Where a line of the material includes the string "unchanged", copy that line.
● ● ● ● ● ● ●
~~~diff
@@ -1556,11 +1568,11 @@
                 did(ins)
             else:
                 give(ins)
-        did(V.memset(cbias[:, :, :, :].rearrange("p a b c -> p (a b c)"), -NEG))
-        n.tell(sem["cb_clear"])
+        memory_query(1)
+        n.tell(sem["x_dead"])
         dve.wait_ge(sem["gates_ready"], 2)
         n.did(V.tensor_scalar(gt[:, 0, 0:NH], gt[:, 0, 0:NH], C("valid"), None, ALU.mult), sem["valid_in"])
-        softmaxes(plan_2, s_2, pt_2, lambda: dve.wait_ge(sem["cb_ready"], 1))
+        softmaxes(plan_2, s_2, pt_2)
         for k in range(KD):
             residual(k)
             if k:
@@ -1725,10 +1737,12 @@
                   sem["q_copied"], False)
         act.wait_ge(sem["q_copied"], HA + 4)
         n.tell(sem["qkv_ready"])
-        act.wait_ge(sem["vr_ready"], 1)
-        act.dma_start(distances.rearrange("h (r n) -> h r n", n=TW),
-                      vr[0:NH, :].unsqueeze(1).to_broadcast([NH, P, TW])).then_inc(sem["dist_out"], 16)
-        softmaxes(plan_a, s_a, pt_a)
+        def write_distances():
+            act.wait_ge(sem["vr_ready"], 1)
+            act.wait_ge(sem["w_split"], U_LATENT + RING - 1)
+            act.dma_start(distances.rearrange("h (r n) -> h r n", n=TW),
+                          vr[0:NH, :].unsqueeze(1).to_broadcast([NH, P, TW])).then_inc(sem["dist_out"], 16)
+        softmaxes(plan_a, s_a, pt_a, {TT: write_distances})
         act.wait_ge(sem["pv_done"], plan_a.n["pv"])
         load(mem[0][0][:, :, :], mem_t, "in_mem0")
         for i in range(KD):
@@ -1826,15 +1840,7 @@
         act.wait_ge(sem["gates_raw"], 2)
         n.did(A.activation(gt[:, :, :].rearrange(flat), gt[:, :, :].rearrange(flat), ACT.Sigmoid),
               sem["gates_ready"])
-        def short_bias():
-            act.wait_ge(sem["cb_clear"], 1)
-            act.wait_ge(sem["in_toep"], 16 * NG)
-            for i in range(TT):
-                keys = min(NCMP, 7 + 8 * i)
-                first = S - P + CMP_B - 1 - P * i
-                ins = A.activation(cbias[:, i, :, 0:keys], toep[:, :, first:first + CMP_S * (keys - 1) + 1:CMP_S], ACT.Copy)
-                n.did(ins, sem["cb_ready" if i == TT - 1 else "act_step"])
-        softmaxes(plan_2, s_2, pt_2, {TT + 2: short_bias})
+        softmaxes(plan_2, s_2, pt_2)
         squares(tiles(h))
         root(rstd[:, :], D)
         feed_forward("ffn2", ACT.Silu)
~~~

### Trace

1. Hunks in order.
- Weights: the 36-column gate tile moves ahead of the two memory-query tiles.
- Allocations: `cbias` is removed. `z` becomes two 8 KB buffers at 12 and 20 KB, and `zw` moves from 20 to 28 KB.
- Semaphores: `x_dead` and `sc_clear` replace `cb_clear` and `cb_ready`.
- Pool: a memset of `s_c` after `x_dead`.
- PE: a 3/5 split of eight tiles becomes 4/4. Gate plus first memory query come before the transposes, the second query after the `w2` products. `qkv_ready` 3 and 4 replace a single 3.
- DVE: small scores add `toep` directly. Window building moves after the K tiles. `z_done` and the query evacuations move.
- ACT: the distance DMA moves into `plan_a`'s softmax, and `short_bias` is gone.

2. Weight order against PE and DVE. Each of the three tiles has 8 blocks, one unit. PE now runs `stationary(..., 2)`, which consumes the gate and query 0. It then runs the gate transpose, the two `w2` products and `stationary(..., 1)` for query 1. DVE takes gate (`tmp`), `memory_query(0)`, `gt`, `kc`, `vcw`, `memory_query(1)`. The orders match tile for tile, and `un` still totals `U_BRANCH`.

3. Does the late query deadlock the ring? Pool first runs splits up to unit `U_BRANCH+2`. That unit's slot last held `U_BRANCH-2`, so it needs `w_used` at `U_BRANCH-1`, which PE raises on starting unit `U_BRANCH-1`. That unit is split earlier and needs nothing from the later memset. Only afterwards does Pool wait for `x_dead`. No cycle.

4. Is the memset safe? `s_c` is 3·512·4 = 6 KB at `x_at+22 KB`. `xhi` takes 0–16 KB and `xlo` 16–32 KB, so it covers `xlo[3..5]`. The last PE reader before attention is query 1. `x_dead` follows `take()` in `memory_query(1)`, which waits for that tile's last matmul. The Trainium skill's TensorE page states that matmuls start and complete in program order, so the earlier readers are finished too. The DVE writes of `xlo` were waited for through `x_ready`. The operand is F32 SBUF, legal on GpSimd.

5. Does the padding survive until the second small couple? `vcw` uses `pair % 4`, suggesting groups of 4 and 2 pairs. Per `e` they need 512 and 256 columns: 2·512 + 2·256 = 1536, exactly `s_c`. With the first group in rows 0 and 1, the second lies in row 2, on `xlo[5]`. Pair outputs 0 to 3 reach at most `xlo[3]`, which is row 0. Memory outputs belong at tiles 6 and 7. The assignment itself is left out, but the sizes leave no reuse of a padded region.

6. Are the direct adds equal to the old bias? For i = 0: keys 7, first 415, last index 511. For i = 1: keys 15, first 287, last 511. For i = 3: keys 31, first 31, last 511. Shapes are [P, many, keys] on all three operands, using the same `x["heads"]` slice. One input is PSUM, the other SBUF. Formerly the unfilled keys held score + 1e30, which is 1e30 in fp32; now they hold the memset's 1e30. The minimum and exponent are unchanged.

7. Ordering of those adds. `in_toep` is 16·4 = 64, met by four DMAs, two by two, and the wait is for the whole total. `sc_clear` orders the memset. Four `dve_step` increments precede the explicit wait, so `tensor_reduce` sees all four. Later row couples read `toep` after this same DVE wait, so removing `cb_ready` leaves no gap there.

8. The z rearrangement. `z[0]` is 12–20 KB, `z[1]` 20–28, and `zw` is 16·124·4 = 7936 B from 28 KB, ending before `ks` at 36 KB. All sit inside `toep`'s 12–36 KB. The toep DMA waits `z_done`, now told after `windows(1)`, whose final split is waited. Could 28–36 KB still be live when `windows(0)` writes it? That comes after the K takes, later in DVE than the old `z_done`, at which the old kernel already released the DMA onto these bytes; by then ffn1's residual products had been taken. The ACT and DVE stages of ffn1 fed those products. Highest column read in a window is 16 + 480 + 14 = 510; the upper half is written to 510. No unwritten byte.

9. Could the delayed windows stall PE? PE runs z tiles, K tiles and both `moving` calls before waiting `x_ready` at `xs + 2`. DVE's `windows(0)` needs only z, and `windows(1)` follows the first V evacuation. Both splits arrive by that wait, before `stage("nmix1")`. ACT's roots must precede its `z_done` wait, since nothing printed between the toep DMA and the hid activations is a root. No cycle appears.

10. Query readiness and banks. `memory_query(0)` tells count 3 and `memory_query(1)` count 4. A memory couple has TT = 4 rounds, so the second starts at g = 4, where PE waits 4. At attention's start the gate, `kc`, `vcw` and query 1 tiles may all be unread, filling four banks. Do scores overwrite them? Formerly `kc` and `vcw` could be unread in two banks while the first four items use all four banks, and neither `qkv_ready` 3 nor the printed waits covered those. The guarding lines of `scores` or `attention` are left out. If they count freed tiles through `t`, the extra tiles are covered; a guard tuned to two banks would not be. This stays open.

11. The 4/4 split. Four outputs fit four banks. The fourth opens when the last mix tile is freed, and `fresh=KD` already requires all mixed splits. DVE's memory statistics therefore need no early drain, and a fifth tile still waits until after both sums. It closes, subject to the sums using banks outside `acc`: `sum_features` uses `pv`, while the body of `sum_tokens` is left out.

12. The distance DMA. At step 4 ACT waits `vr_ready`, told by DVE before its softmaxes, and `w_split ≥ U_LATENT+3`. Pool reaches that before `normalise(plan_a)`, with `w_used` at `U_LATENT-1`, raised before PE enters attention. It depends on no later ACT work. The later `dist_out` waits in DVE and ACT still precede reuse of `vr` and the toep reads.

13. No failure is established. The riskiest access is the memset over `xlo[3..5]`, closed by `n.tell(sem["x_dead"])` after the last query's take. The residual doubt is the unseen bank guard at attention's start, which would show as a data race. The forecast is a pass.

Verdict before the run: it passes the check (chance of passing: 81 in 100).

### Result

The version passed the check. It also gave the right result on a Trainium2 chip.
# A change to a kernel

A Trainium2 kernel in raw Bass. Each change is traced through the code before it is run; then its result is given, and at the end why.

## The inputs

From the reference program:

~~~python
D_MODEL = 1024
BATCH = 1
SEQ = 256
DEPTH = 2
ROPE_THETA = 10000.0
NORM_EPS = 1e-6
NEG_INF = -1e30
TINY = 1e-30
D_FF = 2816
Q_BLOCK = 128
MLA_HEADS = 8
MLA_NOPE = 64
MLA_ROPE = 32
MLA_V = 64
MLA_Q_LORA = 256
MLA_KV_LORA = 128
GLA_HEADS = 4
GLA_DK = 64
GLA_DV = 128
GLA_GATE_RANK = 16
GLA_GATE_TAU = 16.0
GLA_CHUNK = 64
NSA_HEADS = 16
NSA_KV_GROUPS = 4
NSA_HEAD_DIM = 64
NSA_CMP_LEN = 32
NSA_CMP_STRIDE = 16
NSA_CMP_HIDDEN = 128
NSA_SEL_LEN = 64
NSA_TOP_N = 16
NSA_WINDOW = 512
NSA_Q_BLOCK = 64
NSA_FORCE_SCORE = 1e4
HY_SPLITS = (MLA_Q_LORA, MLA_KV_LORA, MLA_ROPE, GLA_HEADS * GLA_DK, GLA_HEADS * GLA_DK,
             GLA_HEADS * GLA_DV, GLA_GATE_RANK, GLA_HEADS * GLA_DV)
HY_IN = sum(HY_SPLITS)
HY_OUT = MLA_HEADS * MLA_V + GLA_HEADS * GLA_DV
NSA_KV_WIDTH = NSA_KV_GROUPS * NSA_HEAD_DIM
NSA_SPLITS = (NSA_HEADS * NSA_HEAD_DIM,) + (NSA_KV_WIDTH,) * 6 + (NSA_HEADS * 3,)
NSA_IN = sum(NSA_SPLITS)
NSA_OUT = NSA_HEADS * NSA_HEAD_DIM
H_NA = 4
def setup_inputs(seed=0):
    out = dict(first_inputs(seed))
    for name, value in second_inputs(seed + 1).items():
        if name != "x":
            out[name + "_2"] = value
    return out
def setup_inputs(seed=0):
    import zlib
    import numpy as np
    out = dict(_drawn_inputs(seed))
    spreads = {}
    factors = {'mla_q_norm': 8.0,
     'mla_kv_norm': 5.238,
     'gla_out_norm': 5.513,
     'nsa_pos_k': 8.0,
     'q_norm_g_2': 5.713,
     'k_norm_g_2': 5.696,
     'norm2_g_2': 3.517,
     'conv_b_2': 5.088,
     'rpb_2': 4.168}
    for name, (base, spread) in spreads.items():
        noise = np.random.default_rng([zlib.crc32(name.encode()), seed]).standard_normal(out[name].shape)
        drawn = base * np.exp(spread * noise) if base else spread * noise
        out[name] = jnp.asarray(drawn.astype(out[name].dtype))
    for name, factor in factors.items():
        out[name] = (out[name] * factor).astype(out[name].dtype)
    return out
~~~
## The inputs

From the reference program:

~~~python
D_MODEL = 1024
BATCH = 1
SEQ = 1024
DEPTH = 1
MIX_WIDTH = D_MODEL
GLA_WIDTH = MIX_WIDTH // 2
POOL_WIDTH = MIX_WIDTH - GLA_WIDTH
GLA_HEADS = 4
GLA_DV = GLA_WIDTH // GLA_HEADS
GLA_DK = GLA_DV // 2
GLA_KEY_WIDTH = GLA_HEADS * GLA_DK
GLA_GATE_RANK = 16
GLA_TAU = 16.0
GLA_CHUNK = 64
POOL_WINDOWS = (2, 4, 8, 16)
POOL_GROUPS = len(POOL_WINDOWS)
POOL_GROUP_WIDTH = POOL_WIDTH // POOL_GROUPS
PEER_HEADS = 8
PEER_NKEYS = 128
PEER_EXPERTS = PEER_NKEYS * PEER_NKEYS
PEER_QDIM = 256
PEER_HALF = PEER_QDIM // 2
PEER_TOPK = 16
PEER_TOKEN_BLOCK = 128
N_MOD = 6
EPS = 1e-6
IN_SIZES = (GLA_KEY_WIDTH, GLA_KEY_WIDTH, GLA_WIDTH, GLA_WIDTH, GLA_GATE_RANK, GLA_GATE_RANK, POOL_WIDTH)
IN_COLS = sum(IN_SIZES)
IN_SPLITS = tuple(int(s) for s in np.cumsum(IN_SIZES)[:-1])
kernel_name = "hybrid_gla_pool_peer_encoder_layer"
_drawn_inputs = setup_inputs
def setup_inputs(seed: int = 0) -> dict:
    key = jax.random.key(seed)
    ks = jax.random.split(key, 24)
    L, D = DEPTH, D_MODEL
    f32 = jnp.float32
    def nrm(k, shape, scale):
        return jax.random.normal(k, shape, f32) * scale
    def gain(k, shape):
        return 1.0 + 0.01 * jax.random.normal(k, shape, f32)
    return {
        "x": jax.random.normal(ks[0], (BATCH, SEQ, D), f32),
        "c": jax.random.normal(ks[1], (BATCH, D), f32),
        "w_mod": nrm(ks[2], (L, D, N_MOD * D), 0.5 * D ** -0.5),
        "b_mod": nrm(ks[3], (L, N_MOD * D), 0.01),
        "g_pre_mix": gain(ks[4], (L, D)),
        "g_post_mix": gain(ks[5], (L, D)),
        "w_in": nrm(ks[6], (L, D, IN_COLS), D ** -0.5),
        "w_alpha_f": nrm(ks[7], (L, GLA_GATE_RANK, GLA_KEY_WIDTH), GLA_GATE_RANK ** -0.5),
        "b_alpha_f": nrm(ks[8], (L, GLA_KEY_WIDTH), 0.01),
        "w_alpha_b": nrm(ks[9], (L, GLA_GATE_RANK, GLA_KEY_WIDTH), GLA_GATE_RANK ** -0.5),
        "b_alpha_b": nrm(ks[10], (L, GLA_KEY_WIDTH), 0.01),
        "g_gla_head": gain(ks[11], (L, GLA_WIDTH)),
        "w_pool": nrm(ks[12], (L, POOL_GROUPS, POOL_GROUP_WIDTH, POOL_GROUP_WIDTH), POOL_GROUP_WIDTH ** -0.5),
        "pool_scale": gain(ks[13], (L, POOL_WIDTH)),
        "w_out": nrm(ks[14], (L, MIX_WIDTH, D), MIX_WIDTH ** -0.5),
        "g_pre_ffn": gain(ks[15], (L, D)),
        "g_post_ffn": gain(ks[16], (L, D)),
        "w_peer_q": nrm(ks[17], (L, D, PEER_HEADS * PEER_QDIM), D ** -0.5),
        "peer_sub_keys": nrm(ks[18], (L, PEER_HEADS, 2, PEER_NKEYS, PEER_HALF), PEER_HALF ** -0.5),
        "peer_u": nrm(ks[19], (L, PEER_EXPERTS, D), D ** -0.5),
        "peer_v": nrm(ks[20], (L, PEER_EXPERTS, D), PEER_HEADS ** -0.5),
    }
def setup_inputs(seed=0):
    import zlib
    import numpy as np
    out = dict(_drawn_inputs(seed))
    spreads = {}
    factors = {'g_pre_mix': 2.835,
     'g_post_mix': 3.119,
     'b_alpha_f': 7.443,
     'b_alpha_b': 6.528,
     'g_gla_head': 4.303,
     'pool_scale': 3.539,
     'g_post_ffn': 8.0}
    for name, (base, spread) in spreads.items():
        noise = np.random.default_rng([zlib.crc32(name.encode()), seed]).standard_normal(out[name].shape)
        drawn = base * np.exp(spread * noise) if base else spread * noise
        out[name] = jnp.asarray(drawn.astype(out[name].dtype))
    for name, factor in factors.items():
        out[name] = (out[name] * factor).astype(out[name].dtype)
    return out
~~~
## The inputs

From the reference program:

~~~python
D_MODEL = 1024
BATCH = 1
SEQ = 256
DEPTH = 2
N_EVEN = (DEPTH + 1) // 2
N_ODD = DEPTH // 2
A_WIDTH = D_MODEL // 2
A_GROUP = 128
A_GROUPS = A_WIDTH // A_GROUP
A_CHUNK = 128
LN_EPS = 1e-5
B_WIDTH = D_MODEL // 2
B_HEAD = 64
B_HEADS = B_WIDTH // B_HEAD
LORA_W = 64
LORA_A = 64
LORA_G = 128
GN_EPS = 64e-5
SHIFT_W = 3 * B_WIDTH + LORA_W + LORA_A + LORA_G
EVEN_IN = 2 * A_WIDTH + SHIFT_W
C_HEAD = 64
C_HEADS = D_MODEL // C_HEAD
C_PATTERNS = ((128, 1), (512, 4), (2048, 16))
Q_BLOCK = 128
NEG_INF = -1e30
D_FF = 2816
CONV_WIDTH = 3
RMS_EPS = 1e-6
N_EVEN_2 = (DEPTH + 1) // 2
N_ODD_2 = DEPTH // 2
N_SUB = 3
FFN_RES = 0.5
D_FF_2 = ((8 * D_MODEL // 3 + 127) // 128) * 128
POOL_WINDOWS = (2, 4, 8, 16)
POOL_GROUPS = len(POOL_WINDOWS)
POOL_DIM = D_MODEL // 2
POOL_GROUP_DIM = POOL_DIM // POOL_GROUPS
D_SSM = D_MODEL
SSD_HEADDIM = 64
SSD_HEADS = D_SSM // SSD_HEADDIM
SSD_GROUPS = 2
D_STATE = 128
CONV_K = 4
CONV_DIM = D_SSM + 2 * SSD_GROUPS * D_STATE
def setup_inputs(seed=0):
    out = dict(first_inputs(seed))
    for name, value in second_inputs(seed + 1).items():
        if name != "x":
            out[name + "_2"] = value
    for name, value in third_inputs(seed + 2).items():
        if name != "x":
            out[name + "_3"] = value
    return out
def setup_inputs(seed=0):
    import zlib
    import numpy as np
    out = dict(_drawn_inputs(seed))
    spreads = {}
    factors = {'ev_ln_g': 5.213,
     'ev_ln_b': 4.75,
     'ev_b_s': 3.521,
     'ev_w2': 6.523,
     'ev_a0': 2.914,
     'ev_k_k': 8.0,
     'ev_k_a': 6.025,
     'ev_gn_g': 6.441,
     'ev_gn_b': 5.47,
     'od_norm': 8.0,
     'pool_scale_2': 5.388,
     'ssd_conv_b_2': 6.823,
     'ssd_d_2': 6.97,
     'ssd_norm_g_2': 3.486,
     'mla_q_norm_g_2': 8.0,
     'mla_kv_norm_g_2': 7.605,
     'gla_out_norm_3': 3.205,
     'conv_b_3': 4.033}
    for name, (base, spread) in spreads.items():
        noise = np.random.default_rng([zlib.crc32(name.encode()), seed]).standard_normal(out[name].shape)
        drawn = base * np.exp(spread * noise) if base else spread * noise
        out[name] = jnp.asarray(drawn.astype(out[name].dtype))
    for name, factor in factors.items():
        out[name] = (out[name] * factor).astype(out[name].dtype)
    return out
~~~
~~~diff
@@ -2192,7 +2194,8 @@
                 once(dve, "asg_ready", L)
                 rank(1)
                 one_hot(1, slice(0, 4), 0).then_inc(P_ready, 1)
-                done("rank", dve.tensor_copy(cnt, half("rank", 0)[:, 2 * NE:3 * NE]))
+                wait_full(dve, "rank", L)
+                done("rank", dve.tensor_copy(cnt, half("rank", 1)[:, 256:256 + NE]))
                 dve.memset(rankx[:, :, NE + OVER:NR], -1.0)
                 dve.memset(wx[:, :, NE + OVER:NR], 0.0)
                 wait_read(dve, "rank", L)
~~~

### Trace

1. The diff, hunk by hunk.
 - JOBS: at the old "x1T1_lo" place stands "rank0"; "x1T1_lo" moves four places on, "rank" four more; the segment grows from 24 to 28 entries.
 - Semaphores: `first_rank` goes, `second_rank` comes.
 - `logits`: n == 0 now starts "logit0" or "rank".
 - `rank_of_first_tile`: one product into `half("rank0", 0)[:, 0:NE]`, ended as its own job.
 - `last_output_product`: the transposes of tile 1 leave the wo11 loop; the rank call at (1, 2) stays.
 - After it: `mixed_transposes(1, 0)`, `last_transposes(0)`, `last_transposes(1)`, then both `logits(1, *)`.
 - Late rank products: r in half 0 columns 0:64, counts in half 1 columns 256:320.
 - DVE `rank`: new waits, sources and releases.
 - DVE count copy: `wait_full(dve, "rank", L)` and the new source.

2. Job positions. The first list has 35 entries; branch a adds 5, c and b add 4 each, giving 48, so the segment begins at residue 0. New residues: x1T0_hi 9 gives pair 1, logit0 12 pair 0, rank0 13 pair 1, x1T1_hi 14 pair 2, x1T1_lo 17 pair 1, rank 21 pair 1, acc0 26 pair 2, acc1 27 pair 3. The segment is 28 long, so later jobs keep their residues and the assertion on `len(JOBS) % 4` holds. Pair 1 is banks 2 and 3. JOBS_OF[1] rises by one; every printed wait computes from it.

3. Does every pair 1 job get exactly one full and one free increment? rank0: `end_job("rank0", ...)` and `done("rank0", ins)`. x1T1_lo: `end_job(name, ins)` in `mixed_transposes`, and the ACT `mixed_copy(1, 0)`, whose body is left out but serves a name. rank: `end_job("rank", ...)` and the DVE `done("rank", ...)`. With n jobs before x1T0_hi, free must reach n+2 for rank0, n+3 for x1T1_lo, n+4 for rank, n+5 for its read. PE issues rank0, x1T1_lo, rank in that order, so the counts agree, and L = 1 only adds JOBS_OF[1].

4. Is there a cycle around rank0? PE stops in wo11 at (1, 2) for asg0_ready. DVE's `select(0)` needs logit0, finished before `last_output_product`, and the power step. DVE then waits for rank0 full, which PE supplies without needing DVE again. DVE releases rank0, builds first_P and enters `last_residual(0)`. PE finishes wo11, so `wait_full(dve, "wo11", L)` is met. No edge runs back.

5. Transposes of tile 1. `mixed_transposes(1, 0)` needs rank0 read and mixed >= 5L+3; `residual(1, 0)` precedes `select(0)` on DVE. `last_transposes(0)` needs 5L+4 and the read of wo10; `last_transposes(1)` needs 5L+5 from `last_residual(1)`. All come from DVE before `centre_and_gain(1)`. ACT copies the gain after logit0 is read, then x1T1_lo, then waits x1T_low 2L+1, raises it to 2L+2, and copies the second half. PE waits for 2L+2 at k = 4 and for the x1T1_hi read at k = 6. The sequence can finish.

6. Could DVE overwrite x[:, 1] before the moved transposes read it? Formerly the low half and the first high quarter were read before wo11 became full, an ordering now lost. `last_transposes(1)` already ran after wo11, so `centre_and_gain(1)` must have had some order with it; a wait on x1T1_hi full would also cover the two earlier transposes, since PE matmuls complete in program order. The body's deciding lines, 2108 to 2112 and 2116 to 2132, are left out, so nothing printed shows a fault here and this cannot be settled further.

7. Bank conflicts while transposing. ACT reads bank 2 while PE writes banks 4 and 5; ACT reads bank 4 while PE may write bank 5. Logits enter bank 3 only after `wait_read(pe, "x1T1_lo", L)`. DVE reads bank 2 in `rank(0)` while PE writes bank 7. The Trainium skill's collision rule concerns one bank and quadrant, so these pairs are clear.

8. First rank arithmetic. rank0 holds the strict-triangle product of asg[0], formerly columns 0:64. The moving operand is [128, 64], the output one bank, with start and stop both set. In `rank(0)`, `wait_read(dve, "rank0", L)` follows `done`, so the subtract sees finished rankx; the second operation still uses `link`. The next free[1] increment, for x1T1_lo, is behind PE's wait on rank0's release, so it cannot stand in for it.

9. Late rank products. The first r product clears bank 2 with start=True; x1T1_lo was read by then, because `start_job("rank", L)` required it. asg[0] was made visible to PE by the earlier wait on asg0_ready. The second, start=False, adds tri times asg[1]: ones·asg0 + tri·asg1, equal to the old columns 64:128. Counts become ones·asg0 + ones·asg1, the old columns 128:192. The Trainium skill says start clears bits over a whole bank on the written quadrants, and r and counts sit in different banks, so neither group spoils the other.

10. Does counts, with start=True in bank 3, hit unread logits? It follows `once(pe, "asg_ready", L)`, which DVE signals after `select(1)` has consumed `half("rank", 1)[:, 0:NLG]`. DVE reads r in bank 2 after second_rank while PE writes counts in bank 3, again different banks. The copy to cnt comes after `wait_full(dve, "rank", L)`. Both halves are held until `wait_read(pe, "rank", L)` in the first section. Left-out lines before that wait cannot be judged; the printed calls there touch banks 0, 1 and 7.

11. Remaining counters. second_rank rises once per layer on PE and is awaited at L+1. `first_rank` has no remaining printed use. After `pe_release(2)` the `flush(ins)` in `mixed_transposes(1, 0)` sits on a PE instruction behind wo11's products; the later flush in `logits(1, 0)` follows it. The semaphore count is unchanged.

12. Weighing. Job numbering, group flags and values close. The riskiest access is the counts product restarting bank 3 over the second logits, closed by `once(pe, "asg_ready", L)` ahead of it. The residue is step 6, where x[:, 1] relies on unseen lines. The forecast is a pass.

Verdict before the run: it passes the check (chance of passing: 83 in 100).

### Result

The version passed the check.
● ● ● ● ● ● ●
ANSWER BELOW.
6. Are the direct adds equal to the old bias? For i = 0: keys 7, first 415, last index 511. For i = 1: keys 15, first 287, last 511. For i = 3: keys 31, first 31, last 511. Shapes are [P, many, keys] on all three operands, using the same `x["heads"]` slice. One input is PSUM, the other SBUF. Formerly the unfilled keys held score + 1e30, which is 1e30 in fp32; now they hold the memset's 1e30. The minimum and exponent are unchanged.
11. Remaining counters. second_rank rises once per layer on PE and is awaited at L+1. `first_rank` has no remaining printed use. After `pe_release(2)` the `flush(ins)` in `mixed_transposes(1, 0)` sits on a PE instruction behind wo11's products; the later flush in `logits(1, 0)` follows it. The semaphore count is unchanged.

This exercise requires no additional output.